-- EXERCISE PROMPT --
Your answer should be the exact lines of the data below from the one containing "calls replace one." through the one containing "interleave K and V."; please include nothing else.

-- GIVEN ENTRIES --
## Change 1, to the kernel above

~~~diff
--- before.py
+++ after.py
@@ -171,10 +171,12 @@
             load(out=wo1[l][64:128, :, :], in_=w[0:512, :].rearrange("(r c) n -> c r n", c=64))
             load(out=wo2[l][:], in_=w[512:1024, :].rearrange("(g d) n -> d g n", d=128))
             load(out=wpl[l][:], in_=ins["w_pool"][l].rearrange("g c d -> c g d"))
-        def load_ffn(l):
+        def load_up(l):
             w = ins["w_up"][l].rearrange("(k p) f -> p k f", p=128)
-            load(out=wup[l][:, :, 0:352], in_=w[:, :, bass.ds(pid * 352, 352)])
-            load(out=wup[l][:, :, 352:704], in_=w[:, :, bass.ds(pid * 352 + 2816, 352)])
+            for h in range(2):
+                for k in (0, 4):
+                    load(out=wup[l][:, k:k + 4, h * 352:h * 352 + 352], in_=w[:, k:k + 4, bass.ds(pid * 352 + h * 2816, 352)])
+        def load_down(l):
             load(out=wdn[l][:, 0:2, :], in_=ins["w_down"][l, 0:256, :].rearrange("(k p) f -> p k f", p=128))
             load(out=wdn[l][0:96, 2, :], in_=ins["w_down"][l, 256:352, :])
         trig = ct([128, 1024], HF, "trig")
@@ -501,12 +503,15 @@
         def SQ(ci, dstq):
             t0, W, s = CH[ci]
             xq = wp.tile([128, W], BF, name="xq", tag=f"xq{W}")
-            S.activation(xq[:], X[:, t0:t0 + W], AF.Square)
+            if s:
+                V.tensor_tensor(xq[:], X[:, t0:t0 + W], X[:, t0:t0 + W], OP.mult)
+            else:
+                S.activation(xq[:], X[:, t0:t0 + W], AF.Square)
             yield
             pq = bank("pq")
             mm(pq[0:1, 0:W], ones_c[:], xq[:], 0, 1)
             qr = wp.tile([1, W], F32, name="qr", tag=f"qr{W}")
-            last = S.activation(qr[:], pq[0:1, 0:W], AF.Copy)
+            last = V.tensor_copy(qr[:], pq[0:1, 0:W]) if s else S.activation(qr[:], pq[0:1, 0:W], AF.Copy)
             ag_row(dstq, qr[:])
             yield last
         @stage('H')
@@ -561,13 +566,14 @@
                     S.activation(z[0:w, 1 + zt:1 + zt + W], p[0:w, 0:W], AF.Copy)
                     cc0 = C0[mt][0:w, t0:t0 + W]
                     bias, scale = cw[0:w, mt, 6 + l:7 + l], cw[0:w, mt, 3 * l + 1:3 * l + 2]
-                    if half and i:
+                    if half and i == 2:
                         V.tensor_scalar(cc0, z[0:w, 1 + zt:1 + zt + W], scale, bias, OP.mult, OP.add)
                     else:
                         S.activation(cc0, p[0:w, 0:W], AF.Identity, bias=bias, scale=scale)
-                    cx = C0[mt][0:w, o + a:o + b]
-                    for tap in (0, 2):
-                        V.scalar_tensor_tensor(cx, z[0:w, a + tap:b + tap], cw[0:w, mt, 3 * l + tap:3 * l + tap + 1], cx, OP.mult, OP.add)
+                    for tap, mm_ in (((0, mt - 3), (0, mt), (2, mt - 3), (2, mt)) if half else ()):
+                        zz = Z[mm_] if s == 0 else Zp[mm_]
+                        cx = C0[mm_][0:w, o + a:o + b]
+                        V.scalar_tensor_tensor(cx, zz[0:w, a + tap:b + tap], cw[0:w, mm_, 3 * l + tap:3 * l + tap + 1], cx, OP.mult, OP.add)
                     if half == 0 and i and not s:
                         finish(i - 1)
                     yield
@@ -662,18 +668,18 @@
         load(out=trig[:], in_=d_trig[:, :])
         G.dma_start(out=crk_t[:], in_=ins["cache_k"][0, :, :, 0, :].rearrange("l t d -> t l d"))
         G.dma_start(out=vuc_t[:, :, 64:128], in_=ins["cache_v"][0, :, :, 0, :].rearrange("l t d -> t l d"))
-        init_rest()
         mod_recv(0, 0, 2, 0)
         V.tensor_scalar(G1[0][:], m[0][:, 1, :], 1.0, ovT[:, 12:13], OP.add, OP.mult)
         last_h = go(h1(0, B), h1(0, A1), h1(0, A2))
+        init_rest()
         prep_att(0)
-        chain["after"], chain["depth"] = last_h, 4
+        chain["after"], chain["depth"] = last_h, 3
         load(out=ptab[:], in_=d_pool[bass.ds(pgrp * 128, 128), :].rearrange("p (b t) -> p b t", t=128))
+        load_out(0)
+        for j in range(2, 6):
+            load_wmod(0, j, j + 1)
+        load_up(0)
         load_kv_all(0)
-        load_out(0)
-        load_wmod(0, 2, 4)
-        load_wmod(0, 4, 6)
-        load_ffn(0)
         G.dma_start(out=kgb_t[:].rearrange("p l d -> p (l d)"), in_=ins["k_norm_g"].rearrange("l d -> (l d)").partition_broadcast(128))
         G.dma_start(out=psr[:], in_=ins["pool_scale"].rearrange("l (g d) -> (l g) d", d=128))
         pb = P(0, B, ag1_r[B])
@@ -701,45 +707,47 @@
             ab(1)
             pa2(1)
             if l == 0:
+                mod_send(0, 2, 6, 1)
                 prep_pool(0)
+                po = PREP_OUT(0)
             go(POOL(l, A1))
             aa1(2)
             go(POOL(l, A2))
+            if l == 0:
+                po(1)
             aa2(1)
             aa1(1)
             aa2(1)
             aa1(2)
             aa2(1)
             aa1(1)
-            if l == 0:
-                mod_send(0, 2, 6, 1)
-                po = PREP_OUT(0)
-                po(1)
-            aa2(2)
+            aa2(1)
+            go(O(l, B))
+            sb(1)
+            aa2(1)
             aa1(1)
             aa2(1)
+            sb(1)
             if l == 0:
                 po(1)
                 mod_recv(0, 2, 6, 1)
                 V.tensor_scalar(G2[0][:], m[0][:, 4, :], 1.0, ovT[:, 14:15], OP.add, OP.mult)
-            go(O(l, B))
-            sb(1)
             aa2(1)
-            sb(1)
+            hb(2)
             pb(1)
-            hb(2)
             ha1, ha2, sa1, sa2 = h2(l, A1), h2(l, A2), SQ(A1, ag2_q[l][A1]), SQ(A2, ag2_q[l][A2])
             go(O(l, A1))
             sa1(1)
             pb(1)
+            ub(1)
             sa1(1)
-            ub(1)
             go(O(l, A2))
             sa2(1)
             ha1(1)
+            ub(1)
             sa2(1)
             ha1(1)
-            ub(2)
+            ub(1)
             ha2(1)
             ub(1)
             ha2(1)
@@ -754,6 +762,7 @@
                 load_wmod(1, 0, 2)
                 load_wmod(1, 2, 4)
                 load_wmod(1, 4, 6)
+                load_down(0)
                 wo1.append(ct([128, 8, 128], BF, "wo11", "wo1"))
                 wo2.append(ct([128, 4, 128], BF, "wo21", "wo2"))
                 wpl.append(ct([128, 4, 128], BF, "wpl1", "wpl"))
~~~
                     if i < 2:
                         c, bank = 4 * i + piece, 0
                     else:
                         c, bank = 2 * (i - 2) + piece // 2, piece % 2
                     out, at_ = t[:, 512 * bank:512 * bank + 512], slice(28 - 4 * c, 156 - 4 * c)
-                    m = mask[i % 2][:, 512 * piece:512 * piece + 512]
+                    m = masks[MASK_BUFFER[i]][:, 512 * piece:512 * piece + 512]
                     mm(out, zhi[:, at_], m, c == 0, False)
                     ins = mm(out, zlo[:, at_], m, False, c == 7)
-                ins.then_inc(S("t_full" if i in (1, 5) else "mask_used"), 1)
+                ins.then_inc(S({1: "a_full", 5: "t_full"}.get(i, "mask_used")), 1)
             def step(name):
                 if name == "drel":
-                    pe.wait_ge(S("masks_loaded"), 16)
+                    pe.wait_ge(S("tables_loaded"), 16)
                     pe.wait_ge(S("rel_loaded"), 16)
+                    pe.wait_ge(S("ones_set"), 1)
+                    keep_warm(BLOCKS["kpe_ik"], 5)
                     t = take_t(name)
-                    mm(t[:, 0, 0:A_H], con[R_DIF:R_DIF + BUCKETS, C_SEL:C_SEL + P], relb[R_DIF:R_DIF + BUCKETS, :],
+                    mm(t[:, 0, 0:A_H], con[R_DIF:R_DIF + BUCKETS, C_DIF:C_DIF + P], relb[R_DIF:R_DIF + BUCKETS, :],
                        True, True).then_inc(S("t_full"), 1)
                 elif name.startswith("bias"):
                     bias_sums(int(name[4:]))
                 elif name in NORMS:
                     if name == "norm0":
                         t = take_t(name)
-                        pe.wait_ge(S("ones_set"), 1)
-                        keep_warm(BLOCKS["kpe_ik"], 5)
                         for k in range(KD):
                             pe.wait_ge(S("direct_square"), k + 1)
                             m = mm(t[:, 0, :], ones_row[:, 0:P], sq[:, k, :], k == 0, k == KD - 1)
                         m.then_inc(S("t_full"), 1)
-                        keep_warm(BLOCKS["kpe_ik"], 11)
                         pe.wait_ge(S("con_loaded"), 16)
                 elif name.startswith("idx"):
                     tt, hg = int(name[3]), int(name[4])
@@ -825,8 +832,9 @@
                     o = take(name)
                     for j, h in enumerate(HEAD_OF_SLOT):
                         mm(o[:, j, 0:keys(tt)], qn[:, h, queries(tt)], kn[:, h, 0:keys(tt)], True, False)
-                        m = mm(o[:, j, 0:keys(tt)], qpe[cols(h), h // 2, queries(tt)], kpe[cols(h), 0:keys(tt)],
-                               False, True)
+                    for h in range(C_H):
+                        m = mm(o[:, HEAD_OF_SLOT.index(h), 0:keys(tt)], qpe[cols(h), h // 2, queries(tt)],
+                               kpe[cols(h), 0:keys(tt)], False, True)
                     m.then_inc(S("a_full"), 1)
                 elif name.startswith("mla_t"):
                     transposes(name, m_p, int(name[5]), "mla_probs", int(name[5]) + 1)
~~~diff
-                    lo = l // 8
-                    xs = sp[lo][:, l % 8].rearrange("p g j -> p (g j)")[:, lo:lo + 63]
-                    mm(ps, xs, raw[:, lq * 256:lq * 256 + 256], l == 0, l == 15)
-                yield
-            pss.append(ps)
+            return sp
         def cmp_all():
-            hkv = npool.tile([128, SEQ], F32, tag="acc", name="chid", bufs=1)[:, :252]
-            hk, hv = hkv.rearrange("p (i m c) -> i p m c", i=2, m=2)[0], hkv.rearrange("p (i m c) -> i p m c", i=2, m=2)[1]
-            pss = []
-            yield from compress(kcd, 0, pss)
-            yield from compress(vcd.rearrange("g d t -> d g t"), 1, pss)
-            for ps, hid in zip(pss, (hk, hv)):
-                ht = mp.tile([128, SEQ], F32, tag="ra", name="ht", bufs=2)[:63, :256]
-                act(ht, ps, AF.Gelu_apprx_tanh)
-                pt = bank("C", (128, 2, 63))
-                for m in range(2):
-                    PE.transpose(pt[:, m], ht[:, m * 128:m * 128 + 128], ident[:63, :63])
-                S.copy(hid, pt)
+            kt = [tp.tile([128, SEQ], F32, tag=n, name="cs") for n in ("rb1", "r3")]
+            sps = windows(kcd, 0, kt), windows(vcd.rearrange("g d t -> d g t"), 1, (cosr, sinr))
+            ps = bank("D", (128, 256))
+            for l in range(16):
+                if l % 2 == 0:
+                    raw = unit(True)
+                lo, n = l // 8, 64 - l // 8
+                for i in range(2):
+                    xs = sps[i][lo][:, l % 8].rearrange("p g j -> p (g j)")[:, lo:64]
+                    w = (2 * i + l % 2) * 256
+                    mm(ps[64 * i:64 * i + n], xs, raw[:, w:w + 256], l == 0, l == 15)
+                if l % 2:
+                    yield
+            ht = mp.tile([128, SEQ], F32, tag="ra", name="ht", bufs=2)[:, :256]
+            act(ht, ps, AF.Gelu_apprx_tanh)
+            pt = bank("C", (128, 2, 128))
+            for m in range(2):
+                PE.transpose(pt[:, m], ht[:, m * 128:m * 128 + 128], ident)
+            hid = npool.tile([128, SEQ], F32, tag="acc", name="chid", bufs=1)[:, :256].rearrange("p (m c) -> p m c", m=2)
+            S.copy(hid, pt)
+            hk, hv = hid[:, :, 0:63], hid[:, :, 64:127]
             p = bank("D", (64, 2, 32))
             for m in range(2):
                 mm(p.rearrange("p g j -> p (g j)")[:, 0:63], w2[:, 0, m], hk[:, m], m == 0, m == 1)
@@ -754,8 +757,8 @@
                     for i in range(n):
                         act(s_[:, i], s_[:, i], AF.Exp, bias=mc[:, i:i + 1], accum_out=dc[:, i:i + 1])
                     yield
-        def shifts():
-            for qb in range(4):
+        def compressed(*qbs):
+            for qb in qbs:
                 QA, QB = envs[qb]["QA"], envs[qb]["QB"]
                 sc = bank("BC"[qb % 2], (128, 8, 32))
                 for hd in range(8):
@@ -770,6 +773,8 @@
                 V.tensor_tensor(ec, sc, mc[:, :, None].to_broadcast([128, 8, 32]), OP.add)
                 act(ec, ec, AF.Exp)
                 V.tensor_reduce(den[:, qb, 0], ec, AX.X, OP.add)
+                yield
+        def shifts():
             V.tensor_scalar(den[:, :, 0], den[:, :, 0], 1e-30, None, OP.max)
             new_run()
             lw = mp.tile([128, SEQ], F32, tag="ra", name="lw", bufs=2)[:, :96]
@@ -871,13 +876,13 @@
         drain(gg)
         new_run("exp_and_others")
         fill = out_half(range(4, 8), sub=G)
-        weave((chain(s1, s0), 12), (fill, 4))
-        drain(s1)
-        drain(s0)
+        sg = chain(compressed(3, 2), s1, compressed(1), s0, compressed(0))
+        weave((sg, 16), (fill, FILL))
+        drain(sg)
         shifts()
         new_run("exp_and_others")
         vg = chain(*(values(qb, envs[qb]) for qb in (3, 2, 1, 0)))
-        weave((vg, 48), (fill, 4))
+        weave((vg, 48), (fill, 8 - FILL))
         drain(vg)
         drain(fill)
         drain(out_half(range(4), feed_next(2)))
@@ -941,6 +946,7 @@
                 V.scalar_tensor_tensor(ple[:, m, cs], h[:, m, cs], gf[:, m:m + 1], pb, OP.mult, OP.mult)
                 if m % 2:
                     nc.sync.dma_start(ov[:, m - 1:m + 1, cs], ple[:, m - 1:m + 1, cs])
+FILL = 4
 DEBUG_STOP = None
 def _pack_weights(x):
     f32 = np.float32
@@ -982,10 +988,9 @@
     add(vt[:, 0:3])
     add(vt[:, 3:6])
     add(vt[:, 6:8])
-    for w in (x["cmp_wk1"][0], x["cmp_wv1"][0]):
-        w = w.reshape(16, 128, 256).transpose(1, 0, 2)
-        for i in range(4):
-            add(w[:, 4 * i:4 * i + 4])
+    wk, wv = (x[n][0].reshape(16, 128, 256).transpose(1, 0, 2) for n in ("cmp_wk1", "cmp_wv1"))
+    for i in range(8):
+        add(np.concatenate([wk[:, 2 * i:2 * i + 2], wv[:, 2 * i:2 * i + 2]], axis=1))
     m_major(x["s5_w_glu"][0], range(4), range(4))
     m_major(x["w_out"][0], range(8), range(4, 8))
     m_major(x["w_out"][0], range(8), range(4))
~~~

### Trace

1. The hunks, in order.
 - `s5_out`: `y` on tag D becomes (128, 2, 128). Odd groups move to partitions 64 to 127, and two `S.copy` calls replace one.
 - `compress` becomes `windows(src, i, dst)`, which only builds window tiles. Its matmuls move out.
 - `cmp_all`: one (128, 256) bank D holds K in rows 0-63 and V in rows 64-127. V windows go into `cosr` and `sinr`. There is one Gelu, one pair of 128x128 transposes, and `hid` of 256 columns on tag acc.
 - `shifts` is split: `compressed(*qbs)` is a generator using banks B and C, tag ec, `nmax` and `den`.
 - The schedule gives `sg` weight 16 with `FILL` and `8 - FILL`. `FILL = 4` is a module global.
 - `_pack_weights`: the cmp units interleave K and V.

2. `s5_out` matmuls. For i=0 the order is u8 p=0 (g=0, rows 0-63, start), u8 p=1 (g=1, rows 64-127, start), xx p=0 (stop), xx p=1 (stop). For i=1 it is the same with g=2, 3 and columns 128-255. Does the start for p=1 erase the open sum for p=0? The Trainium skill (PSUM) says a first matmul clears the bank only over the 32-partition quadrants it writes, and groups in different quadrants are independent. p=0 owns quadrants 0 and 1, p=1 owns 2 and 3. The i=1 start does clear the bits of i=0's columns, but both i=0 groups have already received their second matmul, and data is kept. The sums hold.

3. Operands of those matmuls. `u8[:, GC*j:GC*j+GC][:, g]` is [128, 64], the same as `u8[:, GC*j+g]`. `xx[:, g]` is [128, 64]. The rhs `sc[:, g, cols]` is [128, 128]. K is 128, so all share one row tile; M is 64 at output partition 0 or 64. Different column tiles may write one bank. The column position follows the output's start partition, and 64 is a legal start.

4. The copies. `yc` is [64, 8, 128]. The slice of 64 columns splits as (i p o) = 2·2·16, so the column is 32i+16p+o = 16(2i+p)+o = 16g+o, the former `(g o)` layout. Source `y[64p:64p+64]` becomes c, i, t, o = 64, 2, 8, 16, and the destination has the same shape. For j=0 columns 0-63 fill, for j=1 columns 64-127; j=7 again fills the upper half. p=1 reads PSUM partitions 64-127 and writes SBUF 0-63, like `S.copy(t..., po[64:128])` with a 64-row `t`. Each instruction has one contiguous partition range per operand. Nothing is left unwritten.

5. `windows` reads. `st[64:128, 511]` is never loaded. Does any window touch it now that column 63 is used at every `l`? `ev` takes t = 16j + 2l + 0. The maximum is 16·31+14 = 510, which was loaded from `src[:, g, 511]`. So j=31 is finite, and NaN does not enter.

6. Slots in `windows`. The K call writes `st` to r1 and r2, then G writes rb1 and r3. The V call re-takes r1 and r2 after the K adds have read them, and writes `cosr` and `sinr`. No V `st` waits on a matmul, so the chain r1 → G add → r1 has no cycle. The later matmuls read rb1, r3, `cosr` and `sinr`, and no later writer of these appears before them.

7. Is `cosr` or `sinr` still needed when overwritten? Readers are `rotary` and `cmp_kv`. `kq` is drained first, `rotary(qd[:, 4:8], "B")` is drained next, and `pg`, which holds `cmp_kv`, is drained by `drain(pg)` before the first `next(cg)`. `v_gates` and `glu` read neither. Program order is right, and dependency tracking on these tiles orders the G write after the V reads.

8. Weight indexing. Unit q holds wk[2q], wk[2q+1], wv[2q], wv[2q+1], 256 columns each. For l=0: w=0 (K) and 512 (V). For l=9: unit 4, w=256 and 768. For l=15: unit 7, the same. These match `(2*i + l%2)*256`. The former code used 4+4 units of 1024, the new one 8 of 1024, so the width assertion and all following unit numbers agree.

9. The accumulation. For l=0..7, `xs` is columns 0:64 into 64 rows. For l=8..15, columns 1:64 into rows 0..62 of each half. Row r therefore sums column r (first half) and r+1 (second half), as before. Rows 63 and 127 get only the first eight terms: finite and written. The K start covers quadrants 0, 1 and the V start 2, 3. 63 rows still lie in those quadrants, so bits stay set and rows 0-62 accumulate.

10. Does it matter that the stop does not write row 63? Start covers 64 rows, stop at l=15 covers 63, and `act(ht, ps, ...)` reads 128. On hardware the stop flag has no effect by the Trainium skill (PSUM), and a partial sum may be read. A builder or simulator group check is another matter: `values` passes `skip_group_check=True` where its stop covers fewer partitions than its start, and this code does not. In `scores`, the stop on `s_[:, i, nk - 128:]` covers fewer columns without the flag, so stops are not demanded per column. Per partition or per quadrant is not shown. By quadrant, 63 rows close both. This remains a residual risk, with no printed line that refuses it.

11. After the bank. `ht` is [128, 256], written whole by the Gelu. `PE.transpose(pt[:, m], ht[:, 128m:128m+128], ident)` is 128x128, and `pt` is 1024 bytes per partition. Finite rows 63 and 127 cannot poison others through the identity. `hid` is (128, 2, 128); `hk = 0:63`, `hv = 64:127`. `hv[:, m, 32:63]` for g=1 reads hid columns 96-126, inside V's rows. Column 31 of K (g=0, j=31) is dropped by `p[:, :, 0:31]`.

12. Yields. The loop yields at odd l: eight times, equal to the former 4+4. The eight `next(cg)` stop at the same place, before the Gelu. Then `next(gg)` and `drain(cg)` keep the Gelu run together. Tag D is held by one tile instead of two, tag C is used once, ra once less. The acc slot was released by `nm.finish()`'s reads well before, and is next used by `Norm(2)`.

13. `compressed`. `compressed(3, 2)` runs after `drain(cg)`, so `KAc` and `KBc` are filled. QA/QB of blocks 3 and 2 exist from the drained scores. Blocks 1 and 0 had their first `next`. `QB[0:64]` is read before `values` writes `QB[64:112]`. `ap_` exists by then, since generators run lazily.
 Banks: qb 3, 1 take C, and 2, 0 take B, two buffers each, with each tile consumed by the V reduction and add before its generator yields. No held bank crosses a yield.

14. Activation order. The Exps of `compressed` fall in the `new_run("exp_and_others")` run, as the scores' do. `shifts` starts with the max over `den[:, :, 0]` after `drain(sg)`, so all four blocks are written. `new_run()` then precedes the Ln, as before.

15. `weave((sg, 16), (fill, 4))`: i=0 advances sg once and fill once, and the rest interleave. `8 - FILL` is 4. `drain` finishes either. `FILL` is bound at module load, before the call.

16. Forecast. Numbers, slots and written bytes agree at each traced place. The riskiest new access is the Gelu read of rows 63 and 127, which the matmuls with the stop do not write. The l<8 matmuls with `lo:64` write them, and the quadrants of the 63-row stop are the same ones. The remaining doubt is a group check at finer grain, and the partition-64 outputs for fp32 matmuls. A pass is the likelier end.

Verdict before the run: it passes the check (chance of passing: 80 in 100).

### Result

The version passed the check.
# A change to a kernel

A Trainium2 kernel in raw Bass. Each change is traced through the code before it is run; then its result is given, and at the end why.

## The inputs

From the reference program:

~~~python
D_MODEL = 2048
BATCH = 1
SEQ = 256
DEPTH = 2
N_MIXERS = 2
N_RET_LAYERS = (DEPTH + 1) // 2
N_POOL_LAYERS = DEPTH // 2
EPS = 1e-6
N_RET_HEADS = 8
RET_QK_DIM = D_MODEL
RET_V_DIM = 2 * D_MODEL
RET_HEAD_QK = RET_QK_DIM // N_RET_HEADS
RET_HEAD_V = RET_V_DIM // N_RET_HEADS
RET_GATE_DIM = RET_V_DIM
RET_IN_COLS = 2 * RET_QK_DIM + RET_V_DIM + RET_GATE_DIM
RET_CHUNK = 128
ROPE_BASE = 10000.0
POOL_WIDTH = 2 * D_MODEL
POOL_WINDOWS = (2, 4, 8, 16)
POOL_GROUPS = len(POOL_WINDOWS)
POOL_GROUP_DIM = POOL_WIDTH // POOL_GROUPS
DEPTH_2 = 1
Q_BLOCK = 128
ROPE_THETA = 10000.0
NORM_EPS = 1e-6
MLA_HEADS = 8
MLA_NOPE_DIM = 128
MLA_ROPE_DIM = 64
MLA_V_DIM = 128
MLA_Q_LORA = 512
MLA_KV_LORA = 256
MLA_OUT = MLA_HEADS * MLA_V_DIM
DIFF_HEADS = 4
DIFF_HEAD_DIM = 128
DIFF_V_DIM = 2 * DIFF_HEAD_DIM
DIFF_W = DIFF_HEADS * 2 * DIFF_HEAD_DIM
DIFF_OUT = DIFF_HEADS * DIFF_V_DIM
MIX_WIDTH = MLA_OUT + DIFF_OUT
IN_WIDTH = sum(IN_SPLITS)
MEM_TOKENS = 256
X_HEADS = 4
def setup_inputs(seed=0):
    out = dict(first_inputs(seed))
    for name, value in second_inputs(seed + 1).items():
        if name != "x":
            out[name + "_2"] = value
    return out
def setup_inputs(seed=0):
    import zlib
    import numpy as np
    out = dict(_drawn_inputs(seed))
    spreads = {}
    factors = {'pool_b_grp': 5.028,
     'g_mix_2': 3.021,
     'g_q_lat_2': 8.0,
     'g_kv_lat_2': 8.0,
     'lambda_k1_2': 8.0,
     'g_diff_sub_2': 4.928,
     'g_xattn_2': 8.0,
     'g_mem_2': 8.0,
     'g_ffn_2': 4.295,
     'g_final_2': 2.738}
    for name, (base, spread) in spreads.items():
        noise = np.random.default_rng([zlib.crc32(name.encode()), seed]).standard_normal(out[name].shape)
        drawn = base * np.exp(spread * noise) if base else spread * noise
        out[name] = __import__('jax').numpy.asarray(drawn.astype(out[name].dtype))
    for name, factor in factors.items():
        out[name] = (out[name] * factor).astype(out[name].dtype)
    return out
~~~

-- WRITTEN RESPONSE --
 - `s5_out`: `y` on tag D becomes (128, 2, 128). Odd groups move to partitions 64 to 127, and two `S.copy` calls replace one.
 - `compress` becomes `windows(src, i, dst)`, which only builds window tiles. Its matmuls move out.
 - `cmp_all`: one (128, 256) bank D holds K in rows 0-63 and V in rows 64-127. V windows go into `cosr` and `sinr`. There is one Gelu, one pair of 128x128 transposes, and `hid` of 256 columns on tag acc.
 - `shifts` is split: `compressed(*qbs)` is a generator using banks B and C, tag ec, `nmax` and `den`.
 - The schedule gives `sg` weight 16 with `FILL` and `8 - FILL`. `FILL = 4` is a module global.
 - `_pack_weights`: the cmp units interleave K and V.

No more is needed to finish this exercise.